The problem:
In exact form, please repeat the records from their opening line down to the line with "DVE waits for", including that line.

Data supplied:
▼▼▼

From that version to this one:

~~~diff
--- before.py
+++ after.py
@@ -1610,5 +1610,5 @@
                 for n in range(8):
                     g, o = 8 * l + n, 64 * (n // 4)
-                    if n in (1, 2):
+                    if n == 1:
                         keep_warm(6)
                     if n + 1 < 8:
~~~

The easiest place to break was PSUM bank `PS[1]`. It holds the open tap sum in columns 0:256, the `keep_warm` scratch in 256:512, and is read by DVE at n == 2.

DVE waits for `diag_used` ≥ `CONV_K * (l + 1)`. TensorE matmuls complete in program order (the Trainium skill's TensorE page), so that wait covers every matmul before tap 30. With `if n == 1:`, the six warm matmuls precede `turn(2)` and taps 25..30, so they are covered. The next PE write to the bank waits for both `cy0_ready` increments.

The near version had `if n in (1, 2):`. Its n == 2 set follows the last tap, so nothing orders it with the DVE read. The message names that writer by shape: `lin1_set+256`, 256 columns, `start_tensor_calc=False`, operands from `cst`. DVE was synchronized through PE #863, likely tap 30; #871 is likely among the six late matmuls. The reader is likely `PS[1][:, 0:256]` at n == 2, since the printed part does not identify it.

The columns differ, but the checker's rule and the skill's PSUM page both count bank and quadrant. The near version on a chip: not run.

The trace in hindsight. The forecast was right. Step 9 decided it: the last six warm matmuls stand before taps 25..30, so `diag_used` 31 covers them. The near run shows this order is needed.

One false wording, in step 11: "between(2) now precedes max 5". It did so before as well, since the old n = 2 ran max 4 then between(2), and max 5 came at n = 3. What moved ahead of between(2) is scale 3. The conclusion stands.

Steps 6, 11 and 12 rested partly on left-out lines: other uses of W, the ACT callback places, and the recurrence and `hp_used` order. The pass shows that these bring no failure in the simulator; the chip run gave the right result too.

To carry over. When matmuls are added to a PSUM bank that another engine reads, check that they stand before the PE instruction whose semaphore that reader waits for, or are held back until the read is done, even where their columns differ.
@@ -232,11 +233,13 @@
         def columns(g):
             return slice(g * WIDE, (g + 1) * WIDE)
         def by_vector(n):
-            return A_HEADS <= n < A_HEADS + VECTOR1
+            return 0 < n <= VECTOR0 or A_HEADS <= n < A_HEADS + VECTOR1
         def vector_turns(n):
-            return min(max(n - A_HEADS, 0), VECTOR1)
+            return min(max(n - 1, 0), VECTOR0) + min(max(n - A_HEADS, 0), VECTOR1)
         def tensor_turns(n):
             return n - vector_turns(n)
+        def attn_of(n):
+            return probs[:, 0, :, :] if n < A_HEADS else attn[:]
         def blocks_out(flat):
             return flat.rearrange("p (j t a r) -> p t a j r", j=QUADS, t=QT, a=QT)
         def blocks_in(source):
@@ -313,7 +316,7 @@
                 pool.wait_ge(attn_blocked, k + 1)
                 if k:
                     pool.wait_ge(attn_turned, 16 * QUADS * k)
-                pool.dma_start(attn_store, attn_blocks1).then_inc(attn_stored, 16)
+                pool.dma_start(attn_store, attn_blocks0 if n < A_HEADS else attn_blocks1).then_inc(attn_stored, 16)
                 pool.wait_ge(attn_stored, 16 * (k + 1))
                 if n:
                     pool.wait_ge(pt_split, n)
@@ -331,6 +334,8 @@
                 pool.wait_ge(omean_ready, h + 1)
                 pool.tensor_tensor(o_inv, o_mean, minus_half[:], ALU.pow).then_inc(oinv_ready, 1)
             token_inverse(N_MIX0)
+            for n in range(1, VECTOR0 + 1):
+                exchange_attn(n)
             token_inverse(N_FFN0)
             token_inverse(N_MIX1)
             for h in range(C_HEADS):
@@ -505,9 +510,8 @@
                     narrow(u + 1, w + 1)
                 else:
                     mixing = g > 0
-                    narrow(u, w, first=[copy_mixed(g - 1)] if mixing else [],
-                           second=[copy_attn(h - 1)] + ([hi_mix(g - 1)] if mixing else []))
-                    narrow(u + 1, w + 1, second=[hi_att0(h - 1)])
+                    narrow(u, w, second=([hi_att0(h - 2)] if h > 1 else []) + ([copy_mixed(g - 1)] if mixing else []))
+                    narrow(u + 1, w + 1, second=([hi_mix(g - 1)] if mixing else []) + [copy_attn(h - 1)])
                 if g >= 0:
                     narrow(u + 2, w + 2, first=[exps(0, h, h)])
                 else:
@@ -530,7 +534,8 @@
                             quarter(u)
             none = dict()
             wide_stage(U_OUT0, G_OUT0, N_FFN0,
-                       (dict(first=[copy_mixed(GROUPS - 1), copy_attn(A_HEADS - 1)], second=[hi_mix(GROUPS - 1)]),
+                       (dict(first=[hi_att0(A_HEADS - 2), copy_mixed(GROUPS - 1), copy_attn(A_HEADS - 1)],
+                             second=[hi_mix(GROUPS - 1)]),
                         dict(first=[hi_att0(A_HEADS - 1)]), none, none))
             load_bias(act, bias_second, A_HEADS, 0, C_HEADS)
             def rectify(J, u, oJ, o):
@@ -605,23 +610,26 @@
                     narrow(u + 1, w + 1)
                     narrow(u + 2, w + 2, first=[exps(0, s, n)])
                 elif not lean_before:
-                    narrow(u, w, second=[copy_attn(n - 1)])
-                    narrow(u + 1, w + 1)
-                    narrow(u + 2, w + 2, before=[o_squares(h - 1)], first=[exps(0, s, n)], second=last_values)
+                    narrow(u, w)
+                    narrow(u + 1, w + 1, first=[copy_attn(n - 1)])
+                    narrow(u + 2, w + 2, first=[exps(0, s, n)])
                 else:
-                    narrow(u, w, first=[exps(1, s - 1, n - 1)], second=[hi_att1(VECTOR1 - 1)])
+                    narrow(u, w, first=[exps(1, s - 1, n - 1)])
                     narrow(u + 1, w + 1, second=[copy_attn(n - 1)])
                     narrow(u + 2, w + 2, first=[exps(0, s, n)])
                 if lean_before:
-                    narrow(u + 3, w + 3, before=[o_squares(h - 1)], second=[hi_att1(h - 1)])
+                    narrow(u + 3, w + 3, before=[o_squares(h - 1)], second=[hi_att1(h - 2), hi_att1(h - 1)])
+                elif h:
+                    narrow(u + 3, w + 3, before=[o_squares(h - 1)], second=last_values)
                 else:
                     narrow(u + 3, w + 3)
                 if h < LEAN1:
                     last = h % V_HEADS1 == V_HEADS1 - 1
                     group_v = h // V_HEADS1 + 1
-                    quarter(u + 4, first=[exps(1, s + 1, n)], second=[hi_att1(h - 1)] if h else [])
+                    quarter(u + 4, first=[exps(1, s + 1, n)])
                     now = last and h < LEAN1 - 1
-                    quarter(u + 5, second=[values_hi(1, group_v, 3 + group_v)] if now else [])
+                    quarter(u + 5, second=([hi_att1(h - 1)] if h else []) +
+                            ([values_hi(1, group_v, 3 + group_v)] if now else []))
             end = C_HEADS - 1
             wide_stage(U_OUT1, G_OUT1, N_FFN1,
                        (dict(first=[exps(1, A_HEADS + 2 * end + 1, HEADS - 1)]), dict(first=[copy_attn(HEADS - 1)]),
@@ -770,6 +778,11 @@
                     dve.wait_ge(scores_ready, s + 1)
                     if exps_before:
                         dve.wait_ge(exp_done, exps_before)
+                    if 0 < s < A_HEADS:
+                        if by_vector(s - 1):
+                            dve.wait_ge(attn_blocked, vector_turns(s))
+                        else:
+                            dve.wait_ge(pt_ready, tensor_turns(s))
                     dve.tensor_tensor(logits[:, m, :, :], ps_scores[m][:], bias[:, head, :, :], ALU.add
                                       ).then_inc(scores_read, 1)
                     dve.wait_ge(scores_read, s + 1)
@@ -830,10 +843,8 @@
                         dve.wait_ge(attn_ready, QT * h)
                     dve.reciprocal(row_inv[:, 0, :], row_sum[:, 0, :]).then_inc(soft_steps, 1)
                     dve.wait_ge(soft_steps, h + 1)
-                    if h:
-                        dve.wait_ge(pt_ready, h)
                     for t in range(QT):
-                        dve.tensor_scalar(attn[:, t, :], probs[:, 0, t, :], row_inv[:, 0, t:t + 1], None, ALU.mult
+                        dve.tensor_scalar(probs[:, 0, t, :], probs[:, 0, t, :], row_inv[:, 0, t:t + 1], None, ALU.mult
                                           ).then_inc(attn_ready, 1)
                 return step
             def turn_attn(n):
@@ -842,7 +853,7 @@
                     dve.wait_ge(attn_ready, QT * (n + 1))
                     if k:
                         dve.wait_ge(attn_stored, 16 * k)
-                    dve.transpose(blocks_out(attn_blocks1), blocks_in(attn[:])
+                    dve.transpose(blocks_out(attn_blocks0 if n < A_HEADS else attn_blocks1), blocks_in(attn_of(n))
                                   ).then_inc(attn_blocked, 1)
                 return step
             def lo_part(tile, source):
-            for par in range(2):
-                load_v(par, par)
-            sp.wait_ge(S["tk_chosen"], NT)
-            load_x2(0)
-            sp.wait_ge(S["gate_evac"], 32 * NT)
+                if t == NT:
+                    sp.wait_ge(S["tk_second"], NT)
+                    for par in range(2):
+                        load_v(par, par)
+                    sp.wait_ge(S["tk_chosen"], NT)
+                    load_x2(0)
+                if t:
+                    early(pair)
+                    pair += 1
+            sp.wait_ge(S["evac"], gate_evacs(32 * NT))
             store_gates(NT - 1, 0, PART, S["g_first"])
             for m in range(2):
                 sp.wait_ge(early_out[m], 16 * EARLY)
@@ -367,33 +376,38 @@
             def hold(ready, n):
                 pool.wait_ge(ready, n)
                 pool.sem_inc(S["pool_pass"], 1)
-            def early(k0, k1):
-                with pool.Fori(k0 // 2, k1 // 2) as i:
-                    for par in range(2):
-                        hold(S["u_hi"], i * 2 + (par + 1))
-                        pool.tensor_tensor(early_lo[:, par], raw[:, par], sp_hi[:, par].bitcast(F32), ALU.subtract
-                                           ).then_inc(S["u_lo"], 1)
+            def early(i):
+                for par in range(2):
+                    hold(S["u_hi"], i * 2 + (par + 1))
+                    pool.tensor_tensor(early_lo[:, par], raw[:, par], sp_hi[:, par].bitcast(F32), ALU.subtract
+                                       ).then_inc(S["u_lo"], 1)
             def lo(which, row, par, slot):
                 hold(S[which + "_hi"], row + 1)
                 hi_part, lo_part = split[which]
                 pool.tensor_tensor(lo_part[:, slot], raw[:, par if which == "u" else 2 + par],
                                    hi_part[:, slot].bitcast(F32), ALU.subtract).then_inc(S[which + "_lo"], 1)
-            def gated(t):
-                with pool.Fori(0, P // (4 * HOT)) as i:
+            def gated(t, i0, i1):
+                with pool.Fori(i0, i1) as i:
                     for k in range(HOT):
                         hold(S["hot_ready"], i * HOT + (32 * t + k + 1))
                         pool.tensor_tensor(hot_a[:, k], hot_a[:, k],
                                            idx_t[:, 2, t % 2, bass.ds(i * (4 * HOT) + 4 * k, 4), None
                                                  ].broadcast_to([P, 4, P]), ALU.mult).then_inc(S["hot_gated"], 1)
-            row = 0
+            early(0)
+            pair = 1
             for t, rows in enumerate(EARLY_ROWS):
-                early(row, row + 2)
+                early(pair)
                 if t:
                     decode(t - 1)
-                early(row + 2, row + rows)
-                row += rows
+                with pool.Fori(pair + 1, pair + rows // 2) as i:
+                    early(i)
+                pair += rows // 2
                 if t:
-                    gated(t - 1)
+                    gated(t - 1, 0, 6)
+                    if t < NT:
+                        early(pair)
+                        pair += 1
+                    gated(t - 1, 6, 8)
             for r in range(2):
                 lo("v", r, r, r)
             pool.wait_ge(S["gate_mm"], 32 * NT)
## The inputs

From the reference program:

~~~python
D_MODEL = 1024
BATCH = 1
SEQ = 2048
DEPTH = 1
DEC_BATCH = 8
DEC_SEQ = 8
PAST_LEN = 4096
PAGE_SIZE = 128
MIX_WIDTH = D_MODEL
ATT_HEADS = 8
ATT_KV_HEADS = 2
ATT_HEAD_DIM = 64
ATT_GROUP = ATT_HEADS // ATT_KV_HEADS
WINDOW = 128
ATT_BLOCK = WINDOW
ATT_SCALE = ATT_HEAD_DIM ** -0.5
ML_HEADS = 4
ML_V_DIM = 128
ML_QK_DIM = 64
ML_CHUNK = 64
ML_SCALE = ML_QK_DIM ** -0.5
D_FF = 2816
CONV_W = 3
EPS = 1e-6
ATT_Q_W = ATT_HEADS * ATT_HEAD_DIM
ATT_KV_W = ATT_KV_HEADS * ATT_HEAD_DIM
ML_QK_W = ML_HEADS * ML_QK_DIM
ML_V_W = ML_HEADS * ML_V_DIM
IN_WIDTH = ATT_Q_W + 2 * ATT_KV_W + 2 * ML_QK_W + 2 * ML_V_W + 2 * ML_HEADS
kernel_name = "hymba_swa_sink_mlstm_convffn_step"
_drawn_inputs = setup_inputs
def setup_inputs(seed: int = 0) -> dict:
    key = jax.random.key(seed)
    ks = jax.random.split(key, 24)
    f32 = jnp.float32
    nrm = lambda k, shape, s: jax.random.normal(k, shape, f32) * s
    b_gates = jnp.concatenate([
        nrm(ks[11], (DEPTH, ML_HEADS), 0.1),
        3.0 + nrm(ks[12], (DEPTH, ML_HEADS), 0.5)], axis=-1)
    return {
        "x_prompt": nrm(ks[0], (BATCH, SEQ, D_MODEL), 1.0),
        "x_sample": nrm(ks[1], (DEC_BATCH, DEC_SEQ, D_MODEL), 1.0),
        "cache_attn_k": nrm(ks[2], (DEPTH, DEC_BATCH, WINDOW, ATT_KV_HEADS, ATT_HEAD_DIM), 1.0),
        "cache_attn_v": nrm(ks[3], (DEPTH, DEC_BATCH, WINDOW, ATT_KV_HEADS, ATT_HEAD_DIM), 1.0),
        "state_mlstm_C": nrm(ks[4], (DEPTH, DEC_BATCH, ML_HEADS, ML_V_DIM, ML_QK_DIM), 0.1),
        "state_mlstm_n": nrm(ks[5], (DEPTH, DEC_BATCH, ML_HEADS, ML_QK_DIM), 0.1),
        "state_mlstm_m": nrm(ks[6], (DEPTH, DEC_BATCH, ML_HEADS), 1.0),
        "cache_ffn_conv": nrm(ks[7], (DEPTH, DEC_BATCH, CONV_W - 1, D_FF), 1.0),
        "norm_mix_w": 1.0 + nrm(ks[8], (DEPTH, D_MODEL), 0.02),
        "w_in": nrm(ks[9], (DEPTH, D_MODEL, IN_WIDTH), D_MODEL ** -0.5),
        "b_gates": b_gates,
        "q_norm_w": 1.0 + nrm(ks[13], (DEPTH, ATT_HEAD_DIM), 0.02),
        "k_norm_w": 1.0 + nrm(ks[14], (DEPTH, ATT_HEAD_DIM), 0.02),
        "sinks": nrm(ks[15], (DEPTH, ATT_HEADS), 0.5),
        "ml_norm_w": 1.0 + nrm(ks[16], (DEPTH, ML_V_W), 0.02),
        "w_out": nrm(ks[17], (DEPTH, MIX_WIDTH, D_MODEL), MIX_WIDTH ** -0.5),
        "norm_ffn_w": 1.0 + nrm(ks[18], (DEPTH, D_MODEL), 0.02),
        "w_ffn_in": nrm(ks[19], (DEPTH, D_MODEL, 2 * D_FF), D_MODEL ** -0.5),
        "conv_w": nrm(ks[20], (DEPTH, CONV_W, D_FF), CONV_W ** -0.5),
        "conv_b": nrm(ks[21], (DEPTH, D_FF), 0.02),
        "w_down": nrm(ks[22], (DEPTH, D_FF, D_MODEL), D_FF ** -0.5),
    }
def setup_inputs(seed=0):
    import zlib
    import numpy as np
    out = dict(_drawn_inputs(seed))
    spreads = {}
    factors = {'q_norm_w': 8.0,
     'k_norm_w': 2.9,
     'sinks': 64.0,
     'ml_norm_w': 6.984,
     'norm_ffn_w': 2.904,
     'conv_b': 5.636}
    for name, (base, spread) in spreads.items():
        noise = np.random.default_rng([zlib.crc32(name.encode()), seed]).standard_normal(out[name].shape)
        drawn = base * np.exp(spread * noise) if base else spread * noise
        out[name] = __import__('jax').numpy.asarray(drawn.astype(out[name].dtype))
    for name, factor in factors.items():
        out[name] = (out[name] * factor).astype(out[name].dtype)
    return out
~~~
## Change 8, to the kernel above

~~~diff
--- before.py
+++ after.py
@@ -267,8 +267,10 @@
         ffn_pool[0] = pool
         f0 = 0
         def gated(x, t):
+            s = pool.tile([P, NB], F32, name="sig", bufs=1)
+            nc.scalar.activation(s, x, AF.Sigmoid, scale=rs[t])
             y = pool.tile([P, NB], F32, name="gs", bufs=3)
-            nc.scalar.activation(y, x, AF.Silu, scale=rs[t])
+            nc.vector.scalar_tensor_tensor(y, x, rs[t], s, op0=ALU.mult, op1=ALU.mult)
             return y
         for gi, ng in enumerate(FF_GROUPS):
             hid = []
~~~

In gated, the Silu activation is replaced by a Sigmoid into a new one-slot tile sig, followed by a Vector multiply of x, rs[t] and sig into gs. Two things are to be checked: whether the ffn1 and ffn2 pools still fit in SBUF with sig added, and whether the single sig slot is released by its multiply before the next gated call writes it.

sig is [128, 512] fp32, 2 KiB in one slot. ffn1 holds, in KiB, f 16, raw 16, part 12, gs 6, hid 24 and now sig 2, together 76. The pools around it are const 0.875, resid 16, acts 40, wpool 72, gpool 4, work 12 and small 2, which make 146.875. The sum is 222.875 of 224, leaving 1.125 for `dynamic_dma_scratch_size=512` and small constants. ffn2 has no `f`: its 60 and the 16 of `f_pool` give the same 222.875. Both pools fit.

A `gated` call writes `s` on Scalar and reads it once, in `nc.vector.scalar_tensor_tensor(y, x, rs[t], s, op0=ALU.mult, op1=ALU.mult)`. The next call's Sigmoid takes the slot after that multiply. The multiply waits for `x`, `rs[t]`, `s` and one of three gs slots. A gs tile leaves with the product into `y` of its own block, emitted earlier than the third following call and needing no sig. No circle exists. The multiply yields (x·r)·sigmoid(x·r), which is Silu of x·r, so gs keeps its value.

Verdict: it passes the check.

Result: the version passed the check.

▲▲▲

Output below:
From that version to this one:

~~~diff
--- before.py
+++ after.py
@@ -1610,5 +1610,5 @@
                 for n in range(8):
                     g, o = 8 * l + n, 64 * (n // 4)
-                    if n in (1, 2):
+                    if n == 1:
                         keep_warm(6)
                     if n + 1 < 8:
~~~

The easiest place to break was PSUM bank `PS[1]`. It holds the open tap sum in columns 0:256, the `keep_warm` scratch in 256:512, and is read by DVE at n == 2.

DVE waits for `diag_used` ≥ `CONV_K * (l + 1)`. TensorE matmuls complete in program order (the Trainium skill's TensorE page), so that wait covers every matmul before tap 30. With `if n == 1:`, the six warm matmuls precede `turn(2)` and taps 25..30, so they are covered. The next PE write to the bank waits for both `cy0_ready` increments.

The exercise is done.